WHAT THE TASK REQUIRES - After locating the line that contains "D_EXPERT = D_MODEL // 4" in the records below, write out exactly that line and each line after it through the one that contains "QK_ROPE_DIM = 64", and nothing else.

*** Opening of SUPPLIED DATA ***

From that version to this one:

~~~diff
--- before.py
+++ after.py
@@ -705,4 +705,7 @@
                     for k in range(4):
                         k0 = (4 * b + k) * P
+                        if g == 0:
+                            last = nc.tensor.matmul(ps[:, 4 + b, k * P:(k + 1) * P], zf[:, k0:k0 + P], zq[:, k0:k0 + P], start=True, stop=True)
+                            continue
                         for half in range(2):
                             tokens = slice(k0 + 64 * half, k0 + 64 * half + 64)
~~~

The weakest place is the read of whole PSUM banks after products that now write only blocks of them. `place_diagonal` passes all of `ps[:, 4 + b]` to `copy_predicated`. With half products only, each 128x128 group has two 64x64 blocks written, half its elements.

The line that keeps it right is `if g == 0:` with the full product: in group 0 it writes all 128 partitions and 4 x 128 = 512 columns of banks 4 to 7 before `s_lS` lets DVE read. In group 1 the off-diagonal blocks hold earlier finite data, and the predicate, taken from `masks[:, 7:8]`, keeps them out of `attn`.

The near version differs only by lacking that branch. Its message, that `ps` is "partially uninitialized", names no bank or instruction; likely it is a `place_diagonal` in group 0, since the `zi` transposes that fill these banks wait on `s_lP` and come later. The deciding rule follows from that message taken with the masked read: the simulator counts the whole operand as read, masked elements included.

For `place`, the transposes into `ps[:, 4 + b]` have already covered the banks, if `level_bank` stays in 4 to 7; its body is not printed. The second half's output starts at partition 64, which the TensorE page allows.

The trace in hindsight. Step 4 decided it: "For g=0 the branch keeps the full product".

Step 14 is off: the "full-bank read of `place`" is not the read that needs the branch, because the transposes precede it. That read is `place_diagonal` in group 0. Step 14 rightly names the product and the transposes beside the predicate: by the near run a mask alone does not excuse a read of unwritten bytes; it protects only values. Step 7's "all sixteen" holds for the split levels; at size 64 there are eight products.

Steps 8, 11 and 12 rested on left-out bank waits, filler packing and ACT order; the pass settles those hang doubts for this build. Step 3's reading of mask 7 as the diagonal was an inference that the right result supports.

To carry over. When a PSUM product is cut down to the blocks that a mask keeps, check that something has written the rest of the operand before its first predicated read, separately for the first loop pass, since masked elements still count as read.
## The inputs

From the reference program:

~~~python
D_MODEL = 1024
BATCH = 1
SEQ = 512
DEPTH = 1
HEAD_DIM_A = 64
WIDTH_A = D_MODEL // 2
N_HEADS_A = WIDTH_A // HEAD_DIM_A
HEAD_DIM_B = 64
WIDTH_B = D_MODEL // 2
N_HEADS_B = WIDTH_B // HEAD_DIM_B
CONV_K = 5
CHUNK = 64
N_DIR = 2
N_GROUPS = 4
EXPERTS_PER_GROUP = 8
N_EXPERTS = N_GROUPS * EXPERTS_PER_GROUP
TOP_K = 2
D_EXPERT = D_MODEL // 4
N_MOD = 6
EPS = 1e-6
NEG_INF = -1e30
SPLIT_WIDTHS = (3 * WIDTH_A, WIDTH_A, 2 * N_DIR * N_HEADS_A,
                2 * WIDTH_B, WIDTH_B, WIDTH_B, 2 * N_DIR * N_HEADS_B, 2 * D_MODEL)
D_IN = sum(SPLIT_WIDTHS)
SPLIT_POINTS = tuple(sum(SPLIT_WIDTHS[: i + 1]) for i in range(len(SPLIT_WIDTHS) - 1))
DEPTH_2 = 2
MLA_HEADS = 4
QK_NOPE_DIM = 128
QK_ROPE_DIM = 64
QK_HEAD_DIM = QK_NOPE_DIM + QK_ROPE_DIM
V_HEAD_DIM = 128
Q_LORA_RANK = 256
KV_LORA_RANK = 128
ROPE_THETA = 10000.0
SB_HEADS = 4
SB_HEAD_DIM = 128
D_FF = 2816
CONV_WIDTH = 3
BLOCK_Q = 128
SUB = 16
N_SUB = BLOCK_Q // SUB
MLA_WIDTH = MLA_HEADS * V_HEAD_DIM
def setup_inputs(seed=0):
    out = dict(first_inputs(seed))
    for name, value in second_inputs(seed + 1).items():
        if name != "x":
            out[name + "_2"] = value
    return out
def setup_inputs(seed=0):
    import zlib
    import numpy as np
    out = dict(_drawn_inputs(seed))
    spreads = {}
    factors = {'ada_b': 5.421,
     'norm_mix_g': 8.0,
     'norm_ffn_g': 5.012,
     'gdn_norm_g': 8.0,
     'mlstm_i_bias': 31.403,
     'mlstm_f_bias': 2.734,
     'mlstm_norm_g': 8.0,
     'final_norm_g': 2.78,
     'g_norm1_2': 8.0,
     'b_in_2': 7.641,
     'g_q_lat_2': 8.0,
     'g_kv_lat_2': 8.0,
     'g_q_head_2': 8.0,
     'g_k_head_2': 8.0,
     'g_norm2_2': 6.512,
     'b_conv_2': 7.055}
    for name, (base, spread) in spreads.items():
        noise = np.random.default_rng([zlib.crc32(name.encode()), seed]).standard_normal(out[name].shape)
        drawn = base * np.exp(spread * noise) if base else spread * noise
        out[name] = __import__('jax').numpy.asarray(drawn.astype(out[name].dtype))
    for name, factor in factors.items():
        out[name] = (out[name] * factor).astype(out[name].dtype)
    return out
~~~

*** Close of SUPPLIED DATA ***

RESULT BELOW -
D_EXPERT = D_MODEL // 4
N_MOD = 6
EPS = 1e-6
NEG_INF = -1e30
SPLIT_WIDTHS = (3 * WIDTH_A, WIDTH_A, 2 * N_DIR * N_HEADS_A,
                2 * WIDTH_B, WIDTH_B, WIDTH_B, 2 * N_DIR * N_HEADS_B, 2 * D_MODEL)
D_IN = sum(SPLIT_WIDTHS)
SPLIT_POINTS = tuple(sum(SPLIT_WIDTHS[: i + 1]) for i in range(len(SPLIT_WIDTHS) - 1))
DEPTH_2 = 2
MLA_HEADS = 4
QK_NOPE_DIM = 128
QK_ROPE_DIM = 64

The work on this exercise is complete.